• Recorded information
==*==

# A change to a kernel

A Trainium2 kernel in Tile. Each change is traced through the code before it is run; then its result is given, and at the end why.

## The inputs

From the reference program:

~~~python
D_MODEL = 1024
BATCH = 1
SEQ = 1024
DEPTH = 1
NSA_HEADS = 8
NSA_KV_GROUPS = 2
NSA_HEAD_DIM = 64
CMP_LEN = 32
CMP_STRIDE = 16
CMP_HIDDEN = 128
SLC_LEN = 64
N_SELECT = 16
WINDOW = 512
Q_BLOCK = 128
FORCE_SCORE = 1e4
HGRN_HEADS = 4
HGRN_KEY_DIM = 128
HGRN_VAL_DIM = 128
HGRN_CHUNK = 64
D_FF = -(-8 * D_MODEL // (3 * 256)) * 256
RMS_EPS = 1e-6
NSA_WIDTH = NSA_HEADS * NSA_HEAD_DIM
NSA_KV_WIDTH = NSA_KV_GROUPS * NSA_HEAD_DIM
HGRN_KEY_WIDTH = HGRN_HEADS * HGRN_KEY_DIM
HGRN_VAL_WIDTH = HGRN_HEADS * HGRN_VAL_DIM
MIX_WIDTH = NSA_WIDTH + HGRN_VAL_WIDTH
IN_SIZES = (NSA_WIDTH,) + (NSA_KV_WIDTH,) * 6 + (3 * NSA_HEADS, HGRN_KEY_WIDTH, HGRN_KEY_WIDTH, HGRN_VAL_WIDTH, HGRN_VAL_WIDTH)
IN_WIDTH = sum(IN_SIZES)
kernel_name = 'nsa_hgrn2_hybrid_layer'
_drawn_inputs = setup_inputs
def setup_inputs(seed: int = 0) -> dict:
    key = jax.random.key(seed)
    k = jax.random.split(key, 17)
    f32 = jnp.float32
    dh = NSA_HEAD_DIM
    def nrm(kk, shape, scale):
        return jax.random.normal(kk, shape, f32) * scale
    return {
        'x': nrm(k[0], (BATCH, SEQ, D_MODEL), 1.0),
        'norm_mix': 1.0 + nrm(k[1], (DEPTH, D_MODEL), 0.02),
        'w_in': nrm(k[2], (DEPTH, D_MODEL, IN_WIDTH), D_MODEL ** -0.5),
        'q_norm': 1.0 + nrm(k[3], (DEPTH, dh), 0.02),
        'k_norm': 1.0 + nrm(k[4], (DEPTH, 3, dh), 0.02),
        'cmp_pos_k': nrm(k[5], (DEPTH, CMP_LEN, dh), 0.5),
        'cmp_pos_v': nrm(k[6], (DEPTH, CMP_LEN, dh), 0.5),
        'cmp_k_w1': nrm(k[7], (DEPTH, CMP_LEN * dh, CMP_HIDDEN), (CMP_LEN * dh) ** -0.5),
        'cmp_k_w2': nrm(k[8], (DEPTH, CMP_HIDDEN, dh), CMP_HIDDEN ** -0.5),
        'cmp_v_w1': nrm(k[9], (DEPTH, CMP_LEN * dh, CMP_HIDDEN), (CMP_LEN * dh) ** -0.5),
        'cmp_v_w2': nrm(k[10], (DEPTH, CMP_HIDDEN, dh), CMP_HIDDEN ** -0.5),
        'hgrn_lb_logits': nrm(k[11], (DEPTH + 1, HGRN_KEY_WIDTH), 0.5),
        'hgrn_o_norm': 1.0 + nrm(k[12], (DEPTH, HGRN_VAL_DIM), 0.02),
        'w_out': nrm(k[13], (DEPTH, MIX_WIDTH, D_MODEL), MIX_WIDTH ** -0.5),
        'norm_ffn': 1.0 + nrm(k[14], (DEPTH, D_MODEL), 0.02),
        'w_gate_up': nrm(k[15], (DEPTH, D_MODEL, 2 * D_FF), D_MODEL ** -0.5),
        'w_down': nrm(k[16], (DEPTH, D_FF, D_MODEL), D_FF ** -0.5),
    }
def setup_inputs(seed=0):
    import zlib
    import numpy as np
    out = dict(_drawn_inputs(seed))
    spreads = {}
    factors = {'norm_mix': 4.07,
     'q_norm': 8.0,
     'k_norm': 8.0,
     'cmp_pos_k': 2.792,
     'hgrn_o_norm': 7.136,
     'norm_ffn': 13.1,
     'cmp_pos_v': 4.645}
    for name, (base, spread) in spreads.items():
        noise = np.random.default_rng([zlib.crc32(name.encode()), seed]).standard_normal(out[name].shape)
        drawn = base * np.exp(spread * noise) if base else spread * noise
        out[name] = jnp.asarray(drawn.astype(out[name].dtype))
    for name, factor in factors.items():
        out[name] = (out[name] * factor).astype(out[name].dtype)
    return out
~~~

==*==

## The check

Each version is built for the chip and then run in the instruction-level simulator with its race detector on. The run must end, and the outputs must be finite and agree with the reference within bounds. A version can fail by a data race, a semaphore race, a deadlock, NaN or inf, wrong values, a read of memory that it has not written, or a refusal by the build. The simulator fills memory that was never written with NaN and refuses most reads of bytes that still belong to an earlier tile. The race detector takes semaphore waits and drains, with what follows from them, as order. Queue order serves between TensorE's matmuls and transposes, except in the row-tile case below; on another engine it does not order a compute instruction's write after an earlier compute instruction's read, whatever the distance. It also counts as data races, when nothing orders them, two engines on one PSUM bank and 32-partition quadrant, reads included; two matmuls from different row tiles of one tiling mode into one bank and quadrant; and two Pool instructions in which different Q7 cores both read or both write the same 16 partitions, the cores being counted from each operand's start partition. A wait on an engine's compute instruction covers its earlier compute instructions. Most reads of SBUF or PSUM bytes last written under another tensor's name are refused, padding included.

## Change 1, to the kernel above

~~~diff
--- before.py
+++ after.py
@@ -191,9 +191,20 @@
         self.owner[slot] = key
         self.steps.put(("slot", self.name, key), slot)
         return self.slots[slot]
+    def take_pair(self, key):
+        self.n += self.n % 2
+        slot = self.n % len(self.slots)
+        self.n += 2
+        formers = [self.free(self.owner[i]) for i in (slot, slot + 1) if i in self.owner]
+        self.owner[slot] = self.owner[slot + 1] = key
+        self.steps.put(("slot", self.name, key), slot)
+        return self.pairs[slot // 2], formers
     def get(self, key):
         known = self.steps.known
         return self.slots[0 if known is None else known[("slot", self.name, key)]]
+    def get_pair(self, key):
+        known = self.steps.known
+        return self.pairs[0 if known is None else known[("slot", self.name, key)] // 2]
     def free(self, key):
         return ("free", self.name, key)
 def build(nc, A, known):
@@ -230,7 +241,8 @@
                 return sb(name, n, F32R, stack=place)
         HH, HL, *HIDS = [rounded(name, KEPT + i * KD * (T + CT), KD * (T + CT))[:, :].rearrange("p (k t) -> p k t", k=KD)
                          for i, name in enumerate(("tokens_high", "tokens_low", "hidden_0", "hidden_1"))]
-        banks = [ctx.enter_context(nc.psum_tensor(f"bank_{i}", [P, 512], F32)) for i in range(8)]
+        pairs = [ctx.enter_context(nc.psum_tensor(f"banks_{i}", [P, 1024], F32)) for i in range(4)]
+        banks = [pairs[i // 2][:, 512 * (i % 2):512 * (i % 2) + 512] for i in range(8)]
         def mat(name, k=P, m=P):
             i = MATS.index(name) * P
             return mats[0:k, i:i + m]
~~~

==*==

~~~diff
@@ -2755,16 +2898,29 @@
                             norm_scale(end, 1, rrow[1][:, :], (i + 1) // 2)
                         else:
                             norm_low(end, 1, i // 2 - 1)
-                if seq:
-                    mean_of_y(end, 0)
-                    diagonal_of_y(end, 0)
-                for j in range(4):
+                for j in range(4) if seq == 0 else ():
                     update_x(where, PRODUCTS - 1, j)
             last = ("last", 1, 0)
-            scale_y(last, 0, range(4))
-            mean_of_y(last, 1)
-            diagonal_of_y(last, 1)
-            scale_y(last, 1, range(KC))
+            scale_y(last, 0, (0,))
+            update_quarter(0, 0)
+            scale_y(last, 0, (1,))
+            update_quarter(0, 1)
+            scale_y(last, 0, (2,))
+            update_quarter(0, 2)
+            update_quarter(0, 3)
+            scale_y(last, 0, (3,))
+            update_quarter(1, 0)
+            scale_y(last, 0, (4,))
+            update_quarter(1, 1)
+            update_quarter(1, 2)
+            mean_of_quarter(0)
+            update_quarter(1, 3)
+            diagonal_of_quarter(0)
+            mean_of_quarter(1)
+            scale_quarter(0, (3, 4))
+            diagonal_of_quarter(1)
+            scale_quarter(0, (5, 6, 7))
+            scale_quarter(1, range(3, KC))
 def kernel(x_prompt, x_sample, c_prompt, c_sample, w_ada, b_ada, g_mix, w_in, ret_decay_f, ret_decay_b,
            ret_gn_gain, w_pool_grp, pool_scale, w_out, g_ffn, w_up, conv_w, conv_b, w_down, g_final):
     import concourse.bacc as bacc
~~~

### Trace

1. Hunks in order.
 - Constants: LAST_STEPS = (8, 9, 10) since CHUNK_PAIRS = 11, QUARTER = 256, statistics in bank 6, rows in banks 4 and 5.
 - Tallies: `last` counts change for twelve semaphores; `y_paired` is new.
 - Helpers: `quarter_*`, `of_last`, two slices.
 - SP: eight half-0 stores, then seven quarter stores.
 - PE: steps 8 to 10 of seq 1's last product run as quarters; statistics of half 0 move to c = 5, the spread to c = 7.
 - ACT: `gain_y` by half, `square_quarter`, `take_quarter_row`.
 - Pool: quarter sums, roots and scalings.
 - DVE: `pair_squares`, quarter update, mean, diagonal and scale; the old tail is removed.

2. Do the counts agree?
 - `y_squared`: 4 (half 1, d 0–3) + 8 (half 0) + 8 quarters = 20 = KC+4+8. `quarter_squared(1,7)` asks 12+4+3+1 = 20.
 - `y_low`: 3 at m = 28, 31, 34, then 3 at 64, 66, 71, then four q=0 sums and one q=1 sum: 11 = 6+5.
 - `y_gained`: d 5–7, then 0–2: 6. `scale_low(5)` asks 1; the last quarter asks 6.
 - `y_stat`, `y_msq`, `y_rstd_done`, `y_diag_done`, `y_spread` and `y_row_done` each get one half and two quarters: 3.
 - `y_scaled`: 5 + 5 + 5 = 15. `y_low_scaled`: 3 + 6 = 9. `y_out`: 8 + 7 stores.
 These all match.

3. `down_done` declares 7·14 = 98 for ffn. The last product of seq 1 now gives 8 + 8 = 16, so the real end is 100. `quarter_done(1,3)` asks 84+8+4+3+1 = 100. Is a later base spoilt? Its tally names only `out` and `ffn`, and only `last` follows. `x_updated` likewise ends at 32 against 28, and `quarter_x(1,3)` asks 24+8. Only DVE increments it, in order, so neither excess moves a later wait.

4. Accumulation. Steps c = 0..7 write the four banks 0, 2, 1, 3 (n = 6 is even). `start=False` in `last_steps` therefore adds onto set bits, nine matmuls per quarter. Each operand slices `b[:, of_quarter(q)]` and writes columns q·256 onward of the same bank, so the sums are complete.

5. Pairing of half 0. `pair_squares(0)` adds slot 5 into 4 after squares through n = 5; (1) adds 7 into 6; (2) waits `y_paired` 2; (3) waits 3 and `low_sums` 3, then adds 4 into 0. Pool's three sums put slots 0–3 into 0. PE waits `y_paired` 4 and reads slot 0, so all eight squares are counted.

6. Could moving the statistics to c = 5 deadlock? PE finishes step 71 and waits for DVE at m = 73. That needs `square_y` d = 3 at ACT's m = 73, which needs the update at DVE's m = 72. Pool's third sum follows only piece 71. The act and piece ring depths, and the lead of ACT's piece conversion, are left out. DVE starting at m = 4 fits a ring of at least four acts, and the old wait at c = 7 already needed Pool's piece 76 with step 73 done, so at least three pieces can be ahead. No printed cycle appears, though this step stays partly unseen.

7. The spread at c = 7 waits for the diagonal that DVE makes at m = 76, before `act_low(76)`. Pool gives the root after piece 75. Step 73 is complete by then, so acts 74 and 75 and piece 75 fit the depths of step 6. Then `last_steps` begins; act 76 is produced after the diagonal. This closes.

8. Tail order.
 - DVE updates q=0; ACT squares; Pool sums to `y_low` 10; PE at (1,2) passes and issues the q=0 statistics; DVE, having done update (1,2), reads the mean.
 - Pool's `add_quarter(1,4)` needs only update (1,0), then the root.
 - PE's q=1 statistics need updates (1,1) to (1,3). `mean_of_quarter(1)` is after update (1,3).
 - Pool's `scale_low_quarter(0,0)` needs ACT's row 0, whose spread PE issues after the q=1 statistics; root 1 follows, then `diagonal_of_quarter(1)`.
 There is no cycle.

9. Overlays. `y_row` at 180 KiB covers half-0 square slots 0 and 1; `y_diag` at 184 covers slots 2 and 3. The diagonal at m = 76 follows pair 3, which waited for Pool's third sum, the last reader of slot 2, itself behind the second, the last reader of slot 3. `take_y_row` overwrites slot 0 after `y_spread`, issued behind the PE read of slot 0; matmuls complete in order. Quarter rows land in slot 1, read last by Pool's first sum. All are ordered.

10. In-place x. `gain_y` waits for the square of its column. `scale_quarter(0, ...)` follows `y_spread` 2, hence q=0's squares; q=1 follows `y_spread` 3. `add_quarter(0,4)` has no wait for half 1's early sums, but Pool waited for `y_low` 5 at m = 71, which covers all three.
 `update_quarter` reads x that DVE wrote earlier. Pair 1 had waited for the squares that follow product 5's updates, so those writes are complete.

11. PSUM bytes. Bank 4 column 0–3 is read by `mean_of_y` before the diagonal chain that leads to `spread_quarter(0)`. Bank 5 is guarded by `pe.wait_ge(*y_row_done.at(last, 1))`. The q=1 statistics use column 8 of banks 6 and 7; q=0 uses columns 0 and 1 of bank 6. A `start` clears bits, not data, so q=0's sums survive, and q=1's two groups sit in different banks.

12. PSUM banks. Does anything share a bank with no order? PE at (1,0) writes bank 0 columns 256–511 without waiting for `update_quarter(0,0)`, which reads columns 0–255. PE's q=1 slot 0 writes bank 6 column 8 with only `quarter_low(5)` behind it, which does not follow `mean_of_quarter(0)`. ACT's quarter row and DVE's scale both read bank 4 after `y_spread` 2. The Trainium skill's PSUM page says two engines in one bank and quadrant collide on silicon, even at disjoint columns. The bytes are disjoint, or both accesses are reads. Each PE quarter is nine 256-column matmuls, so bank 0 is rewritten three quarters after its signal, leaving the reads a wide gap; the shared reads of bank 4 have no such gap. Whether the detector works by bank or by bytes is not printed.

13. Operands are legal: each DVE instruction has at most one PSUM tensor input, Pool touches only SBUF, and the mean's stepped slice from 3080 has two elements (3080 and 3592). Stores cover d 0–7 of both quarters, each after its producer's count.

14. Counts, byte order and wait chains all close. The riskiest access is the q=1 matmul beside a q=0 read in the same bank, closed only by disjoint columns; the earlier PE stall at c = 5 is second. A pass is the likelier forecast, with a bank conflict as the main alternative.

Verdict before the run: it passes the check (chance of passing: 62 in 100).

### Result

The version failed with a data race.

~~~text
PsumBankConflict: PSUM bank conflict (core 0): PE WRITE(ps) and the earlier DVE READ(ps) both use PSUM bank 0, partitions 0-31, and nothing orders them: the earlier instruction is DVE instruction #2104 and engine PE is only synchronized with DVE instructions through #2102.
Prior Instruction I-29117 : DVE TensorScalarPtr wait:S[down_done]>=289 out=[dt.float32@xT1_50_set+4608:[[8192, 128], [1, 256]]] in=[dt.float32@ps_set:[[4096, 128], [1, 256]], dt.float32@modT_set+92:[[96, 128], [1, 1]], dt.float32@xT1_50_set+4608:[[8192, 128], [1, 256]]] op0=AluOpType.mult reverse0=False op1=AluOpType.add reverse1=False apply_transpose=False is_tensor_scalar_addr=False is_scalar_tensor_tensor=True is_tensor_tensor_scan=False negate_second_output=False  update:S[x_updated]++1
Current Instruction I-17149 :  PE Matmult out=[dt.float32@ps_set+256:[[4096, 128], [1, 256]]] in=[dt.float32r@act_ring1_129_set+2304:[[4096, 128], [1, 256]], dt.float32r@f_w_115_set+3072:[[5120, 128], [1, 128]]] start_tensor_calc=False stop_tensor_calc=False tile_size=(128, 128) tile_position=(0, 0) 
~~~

==*==

Each line of the entries above that has the word "passes" is to be copied.

• Exercise solution
 - DVE updates q=0; ACT squares; Pool sums to `y_low` 10; PE at (1,2) passes and issues the q=0 statistics; DVE, having done update (1,2), reads the mean.
Verdict before the run: it passes the check (chance of passing: 62 in 100).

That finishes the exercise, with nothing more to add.